* _Supplied entries_
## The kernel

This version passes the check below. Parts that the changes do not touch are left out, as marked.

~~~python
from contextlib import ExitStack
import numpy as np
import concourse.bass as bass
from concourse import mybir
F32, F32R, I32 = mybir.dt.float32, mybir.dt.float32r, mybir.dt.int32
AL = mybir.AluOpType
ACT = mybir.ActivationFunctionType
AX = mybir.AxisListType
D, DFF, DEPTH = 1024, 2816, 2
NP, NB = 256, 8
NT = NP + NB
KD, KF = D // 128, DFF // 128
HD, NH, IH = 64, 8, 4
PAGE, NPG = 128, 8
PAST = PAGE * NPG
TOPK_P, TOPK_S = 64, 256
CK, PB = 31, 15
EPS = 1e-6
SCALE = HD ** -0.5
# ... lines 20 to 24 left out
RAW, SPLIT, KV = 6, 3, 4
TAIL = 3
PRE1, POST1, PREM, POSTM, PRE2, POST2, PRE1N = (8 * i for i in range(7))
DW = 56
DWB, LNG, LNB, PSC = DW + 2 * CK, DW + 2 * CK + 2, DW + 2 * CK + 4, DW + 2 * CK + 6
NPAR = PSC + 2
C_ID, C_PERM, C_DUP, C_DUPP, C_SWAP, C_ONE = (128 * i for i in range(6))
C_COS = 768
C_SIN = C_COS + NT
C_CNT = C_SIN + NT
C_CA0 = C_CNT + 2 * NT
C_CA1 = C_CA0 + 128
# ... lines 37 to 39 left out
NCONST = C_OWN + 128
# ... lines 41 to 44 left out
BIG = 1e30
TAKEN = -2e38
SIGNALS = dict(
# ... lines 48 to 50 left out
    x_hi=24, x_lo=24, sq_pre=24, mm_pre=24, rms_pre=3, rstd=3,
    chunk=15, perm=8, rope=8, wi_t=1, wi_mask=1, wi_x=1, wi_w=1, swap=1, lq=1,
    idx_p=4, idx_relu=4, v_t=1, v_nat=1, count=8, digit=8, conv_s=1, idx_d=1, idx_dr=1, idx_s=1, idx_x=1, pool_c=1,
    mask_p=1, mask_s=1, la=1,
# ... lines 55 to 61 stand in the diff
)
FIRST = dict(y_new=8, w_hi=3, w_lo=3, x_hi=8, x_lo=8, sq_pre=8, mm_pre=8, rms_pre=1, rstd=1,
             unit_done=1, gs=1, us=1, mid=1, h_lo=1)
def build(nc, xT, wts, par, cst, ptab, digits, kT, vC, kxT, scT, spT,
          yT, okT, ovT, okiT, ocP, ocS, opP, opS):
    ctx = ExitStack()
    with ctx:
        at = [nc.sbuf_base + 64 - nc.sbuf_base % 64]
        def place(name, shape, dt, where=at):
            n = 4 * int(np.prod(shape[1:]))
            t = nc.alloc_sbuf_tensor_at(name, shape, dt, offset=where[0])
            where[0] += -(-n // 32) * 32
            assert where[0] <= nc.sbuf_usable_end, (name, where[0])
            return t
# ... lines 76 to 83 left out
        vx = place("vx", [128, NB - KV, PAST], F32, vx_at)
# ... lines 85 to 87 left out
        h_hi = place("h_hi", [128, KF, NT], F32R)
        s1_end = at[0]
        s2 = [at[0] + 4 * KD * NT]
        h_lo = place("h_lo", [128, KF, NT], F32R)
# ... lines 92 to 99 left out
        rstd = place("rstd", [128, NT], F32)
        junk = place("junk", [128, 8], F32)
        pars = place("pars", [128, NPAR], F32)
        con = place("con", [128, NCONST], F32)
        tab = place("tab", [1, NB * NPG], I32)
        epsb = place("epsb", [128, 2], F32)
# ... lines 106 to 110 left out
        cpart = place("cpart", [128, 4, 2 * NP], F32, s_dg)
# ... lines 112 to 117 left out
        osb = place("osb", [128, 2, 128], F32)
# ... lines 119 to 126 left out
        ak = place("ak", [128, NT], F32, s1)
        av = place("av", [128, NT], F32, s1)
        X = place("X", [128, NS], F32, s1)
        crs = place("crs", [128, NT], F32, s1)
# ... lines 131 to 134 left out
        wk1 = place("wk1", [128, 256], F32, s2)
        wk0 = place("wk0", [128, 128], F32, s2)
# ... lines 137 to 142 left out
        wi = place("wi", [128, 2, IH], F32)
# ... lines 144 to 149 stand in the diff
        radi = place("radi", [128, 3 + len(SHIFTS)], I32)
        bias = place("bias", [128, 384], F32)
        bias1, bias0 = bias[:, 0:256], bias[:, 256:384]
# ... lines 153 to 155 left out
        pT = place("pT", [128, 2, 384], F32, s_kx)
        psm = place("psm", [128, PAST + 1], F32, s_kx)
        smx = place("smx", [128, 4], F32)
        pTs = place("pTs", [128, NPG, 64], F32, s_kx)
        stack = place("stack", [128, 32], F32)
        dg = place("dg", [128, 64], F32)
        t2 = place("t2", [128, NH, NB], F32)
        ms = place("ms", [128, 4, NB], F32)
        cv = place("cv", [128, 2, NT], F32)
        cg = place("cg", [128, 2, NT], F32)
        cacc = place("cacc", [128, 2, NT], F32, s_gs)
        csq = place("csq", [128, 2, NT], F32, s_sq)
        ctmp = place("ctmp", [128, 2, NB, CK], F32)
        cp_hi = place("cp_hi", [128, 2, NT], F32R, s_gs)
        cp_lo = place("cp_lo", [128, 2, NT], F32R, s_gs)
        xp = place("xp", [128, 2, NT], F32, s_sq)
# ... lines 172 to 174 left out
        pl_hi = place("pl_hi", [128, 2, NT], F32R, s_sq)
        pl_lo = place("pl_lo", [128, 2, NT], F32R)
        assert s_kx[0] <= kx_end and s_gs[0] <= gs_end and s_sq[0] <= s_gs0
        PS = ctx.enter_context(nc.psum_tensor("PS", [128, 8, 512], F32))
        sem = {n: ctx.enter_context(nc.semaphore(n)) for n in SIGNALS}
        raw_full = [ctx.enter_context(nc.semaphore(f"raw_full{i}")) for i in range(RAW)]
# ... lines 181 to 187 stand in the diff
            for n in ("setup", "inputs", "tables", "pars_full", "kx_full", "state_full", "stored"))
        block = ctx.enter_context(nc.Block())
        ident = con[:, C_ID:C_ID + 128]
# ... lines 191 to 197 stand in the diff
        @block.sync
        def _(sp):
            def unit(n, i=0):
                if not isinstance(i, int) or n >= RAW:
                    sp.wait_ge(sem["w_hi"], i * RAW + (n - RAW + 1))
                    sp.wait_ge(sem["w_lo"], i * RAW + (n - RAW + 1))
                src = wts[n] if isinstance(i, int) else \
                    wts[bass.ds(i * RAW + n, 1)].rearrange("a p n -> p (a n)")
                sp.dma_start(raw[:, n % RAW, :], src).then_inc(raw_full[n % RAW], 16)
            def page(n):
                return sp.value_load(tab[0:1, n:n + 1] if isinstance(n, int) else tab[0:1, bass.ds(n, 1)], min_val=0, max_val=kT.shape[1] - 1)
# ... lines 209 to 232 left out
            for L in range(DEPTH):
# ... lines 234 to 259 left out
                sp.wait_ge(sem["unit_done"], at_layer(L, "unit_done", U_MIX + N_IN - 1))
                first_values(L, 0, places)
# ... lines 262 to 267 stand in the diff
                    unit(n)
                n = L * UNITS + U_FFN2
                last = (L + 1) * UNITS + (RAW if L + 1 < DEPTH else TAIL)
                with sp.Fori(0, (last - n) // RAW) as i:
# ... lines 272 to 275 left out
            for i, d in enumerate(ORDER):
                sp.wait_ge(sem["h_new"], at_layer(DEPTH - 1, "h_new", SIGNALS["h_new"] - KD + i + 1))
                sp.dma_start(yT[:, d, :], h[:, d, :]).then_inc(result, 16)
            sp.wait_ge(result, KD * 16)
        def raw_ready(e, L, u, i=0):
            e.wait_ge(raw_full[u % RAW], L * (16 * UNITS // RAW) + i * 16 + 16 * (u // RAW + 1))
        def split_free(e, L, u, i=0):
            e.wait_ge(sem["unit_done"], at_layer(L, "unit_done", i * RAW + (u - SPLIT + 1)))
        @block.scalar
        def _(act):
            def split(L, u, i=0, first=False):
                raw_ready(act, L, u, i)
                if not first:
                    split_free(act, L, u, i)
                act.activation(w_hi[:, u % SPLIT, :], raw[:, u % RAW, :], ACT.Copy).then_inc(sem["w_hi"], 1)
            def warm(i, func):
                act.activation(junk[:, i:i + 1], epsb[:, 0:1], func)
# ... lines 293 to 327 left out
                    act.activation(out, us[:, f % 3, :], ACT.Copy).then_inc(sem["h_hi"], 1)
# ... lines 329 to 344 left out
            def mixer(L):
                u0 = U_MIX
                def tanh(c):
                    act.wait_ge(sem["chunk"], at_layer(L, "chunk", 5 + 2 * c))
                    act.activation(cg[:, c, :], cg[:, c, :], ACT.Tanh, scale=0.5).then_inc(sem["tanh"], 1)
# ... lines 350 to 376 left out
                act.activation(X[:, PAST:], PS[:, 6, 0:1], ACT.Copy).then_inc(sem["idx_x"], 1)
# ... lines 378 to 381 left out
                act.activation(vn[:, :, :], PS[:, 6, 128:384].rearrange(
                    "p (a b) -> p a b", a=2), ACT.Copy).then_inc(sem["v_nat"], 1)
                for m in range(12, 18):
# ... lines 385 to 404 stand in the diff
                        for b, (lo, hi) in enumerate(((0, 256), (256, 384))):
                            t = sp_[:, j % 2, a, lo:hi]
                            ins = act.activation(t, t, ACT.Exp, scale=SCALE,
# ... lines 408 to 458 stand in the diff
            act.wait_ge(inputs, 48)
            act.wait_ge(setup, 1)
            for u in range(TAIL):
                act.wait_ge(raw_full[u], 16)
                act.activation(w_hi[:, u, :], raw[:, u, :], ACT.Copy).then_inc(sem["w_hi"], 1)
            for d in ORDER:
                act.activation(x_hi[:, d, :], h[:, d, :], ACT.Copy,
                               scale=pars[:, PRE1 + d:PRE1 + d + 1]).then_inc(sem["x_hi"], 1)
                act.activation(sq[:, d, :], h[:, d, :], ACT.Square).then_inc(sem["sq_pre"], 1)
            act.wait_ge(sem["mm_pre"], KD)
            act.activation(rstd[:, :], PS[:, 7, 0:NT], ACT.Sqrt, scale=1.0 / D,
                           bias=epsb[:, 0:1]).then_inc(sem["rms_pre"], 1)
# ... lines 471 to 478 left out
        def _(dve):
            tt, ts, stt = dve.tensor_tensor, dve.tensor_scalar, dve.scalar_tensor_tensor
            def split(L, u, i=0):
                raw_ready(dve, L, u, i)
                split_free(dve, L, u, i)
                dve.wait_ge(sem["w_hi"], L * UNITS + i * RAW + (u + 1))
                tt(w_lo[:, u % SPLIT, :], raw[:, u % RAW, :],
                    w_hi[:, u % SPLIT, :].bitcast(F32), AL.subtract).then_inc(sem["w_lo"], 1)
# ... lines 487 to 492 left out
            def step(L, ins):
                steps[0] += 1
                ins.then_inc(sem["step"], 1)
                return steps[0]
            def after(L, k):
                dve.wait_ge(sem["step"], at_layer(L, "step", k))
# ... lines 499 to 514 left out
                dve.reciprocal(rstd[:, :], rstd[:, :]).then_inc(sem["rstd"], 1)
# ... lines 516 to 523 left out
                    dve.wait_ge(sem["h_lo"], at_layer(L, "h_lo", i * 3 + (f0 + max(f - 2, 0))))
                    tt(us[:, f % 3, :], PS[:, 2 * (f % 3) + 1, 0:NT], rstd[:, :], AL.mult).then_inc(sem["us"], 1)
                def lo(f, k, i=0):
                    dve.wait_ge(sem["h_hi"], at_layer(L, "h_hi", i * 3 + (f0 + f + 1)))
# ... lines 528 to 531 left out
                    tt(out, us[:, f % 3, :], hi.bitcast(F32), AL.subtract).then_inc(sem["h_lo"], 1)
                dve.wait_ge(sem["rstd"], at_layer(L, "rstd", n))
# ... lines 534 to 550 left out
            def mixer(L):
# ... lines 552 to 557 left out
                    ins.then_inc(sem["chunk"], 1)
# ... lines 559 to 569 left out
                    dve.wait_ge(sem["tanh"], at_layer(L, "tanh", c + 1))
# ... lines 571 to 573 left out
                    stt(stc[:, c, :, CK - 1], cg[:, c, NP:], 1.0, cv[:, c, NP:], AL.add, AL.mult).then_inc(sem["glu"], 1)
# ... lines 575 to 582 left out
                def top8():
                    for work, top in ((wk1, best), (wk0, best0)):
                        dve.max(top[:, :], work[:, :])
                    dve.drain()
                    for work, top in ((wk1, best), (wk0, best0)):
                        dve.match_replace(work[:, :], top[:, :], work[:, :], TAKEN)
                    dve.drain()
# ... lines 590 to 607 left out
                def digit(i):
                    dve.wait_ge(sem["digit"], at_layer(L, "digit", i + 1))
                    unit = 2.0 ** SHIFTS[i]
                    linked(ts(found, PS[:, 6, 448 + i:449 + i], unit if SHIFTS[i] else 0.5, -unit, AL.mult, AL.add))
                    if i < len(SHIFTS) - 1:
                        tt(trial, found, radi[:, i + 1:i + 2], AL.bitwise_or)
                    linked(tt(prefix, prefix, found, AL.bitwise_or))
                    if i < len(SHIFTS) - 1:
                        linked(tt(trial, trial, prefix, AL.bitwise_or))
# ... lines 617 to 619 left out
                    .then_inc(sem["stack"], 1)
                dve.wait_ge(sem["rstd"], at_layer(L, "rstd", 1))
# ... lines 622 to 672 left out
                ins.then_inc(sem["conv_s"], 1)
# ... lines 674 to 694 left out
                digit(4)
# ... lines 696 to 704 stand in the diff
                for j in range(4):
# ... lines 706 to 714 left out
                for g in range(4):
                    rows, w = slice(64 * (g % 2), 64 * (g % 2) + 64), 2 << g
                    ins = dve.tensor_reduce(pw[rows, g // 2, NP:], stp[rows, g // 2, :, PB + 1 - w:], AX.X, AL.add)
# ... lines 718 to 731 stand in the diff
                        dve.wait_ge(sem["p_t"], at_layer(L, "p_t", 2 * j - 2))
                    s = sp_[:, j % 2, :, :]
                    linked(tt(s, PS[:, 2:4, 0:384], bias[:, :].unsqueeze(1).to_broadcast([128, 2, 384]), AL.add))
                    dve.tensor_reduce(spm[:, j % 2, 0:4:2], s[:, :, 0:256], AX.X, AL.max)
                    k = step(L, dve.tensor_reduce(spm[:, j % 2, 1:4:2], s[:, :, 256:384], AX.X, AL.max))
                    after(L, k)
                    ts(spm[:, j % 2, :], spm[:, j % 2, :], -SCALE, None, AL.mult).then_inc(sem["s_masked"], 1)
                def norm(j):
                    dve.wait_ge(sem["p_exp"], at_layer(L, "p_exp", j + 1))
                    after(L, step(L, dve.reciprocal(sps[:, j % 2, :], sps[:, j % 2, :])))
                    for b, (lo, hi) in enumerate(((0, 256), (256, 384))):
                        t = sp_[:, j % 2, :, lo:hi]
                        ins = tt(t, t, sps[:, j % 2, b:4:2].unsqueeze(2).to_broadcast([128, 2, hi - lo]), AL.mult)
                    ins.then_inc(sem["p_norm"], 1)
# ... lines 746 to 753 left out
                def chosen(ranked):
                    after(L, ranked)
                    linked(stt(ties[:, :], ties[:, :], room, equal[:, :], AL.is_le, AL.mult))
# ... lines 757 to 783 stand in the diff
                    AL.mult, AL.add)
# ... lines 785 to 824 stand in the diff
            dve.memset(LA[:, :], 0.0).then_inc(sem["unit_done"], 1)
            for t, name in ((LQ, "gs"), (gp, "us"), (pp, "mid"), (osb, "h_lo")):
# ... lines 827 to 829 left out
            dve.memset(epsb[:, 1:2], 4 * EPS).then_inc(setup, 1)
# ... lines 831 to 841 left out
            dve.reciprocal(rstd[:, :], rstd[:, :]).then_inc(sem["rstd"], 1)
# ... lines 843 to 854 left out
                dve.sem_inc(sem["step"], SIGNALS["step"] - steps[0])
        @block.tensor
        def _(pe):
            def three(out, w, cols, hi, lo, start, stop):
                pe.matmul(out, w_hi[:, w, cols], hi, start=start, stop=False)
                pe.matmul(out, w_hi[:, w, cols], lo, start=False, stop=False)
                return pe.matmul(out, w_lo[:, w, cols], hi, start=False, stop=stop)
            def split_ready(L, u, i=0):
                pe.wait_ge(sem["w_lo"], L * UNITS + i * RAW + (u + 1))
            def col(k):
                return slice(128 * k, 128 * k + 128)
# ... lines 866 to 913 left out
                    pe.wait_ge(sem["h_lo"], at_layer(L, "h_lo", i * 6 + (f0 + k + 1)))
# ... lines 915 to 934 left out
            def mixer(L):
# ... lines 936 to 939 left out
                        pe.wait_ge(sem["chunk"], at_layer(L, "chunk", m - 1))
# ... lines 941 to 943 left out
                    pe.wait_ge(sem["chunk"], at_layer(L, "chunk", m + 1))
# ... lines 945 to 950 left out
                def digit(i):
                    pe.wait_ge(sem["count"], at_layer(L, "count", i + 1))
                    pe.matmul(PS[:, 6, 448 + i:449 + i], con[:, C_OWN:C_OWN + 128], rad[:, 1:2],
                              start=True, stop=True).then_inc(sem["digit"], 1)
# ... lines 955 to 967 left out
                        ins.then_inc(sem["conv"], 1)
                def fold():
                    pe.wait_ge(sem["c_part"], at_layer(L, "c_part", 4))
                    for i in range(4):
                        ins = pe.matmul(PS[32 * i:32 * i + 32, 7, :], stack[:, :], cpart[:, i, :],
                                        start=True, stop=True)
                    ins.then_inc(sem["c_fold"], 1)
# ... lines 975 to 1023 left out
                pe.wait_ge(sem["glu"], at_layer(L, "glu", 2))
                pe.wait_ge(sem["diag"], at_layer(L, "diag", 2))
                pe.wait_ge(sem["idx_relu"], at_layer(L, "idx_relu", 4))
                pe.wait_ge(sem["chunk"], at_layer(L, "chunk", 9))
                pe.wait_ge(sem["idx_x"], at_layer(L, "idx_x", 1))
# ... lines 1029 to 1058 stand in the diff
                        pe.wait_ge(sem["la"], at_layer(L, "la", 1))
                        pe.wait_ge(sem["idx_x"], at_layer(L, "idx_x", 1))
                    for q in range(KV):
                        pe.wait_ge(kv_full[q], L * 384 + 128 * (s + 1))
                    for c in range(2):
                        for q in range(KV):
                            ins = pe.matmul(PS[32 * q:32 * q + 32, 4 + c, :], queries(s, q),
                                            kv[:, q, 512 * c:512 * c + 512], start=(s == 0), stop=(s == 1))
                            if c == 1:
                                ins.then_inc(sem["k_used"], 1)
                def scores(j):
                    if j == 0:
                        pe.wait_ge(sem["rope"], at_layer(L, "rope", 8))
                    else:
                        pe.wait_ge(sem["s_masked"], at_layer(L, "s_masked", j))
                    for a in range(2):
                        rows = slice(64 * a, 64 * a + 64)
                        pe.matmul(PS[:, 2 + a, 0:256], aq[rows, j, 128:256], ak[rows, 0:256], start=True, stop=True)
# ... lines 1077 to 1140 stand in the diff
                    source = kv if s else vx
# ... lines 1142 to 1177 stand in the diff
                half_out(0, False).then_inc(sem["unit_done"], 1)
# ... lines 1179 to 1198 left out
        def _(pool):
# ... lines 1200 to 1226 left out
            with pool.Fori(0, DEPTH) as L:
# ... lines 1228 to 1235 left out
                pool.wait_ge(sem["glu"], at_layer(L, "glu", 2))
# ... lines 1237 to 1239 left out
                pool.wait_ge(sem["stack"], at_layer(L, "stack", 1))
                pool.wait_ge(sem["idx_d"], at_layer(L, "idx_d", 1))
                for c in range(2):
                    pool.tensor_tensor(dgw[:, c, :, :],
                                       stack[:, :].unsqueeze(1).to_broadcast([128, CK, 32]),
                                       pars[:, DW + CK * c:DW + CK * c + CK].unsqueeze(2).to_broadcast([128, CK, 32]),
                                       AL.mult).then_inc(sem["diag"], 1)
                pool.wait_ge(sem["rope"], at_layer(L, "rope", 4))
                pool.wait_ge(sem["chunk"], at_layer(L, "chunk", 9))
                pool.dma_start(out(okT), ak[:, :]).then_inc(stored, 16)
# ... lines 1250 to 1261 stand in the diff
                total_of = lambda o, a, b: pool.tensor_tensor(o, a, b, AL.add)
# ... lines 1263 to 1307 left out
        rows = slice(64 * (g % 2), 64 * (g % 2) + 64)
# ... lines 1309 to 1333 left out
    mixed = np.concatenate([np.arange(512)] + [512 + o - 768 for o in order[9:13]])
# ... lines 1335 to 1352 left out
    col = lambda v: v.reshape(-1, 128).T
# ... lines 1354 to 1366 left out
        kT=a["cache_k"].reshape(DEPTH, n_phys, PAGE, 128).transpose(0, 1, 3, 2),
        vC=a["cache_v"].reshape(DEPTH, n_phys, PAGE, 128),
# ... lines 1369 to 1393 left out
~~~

* * *

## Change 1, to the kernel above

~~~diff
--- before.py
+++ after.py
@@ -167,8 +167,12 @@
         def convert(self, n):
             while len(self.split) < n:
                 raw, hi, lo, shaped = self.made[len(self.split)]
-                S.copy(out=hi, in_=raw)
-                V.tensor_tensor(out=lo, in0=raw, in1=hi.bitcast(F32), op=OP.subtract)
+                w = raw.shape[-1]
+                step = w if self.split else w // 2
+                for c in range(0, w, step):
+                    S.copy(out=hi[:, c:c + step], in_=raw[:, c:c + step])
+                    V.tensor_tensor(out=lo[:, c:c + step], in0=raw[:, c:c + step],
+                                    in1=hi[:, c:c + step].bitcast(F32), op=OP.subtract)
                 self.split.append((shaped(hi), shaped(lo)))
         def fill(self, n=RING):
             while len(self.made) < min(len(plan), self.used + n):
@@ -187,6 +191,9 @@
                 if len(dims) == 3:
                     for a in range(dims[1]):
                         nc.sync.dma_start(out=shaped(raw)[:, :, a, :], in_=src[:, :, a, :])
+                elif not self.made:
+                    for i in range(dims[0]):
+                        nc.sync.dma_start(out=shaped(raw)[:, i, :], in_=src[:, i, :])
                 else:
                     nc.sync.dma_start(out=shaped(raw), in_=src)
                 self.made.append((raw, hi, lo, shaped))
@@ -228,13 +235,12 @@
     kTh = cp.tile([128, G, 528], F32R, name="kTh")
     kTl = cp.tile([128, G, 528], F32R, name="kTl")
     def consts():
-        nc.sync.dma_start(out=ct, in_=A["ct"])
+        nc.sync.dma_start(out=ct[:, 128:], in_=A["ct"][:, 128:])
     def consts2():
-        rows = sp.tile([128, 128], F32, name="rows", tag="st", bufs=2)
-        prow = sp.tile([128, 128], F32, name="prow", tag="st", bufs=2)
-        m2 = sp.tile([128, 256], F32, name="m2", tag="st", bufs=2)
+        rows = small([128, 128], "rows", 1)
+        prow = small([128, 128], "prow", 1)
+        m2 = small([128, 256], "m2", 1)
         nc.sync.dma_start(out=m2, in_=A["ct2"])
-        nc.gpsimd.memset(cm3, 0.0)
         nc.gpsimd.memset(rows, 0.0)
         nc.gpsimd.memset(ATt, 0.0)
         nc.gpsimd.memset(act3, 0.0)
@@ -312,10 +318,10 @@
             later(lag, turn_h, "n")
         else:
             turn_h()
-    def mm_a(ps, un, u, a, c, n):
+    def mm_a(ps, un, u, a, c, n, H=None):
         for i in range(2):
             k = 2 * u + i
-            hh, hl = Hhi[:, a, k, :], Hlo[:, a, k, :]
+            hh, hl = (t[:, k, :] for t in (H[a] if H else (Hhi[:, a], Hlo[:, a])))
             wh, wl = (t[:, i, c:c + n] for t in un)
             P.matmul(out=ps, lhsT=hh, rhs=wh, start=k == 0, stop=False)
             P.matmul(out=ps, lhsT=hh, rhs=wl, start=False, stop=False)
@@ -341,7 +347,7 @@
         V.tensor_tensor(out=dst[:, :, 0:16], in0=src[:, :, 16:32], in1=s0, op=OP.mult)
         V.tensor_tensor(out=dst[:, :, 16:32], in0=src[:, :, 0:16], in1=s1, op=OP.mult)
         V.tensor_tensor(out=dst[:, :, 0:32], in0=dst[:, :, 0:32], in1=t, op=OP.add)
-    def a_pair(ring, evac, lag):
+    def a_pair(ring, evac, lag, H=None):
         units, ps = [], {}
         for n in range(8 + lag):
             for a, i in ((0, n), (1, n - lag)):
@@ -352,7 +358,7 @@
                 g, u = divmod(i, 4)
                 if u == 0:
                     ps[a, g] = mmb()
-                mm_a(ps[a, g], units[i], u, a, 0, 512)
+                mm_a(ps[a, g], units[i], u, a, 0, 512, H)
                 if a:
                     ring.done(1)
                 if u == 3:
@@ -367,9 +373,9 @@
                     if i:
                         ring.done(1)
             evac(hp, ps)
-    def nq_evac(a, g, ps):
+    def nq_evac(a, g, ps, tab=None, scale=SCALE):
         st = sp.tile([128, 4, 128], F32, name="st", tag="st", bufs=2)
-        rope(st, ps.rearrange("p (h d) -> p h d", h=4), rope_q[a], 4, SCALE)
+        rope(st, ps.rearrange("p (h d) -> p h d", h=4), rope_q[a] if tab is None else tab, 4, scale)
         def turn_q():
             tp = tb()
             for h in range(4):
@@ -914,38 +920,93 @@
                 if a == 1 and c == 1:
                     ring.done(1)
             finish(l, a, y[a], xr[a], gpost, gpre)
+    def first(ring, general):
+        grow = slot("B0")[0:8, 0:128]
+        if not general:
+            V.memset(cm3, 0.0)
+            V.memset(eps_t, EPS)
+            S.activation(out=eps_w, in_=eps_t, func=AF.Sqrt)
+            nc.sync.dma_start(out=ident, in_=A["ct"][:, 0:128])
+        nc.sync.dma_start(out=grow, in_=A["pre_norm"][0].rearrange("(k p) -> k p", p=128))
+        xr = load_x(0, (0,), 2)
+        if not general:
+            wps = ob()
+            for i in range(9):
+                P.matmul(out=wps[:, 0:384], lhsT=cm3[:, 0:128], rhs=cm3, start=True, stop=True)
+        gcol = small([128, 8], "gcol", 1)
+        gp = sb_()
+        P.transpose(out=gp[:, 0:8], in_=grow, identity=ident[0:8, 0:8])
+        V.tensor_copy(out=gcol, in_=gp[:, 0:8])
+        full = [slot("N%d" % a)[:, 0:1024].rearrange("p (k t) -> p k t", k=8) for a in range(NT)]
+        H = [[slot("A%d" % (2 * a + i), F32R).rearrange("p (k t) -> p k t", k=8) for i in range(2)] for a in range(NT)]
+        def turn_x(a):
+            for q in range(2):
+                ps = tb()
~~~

* _Task objective_
Please copy the lines in the records above between the one holding "linked(tt(trial, trial, prefix, AL.bitwise_or))" and the one holding "0:256], AX.X, AL.max)", inclusive, exactly and with no other line.

* _Answer to this exercise_
                        linked(tt(trial, trial, prefix, AL.bitwise_or))
# ... lines 617 to 619 left out
                    .then_inc(sem["stack"], 1)
                dve.wait_ge(sem["rstd"], at_layer(L, "rstd", 1))
# ... lines 622 to 672 left out
                ins.then_inc(sem["conv_s"], 1)
# ... lines 674 to 694 left out
                digit(4)
# ... lines 696 to 704 stand in the diff
                for j in range(4):
# ... lines 706 to 714 left out
                for g in range(4):
                    rows, w = slice(64 * (g % 2), 64 * (g % 2) + 64), 2 << g
                    ins = dve.tensor_reduce(pw[rows, g // 2, NP:], stp[rows, g // 2, :, PB + 1 - w:], AX.X, AL.add)
# ... lines 718 to 731 stand in the diff
                        dve.wait_ge(sem["p_t"], at_layer(L, "p_t", 2 * j - 2))
                    s = sp_[:, j % 2, :, :]
                    linked(tt(s, PS[:, 2:4, 0:384], bias[:, :].unsqueeze(1).to_broadcast([128, 2, 384]), AL.add))
                    dve.tensor_reduce(spm[:, j % 2, 0:4:2], s[:, :, 0:256], AX.X, AL.max)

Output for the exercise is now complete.